Pick out each line with the word "dict" from the material that follows.

━━━━

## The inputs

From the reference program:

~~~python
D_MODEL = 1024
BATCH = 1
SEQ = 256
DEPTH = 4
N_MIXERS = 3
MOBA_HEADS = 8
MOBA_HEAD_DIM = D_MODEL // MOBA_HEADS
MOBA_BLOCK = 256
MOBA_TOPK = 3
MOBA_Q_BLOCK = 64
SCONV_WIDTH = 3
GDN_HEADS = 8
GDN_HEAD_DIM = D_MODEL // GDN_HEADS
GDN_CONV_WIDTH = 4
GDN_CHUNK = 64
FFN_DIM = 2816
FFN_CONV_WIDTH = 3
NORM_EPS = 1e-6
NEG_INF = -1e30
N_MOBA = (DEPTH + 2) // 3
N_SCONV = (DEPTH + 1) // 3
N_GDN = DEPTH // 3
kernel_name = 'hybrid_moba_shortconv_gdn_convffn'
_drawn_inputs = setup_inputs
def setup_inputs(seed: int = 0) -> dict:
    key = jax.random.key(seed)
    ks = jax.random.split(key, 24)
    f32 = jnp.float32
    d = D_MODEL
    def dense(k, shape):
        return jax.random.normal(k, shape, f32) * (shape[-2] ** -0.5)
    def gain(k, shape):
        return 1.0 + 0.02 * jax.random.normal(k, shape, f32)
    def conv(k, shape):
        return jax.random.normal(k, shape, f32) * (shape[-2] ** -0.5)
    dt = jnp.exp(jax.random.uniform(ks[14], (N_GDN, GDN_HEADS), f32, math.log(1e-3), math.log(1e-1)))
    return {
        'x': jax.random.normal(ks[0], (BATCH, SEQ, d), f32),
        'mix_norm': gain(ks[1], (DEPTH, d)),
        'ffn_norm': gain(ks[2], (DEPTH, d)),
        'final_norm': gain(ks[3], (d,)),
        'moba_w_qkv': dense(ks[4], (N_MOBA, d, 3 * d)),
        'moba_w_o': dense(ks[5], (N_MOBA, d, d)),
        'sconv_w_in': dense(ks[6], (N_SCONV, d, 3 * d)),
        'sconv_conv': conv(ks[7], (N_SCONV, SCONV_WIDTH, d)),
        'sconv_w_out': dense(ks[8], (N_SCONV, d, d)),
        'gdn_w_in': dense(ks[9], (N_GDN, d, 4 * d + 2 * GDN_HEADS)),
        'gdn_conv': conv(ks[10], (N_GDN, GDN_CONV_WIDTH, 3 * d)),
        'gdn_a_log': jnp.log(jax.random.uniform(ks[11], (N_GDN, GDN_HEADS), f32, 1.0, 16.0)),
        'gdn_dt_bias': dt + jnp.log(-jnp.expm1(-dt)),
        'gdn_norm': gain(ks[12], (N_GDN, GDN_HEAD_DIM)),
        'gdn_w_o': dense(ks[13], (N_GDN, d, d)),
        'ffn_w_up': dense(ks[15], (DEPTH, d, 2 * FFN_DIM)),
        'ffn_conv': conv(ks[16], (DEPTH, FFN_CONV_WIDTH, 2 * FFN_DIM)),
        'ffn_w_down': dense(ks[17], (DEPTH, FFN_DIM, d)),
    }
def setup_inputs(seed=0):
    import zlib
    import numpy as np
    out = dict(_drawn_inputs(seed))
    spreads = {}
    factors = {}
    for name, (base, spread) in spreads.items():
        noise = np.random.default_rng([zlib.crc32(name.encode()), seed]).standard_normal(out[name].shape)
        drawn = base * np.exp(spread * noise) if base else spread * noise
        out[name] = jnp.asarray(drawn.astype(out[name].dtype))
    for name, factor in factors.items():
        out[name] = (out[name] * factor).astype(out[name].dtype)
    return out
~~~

━━━━

* [Expected output]
def setup_inputs(seed: int = 0) -> dict:
    out = dict(_drawn_inputs(seed))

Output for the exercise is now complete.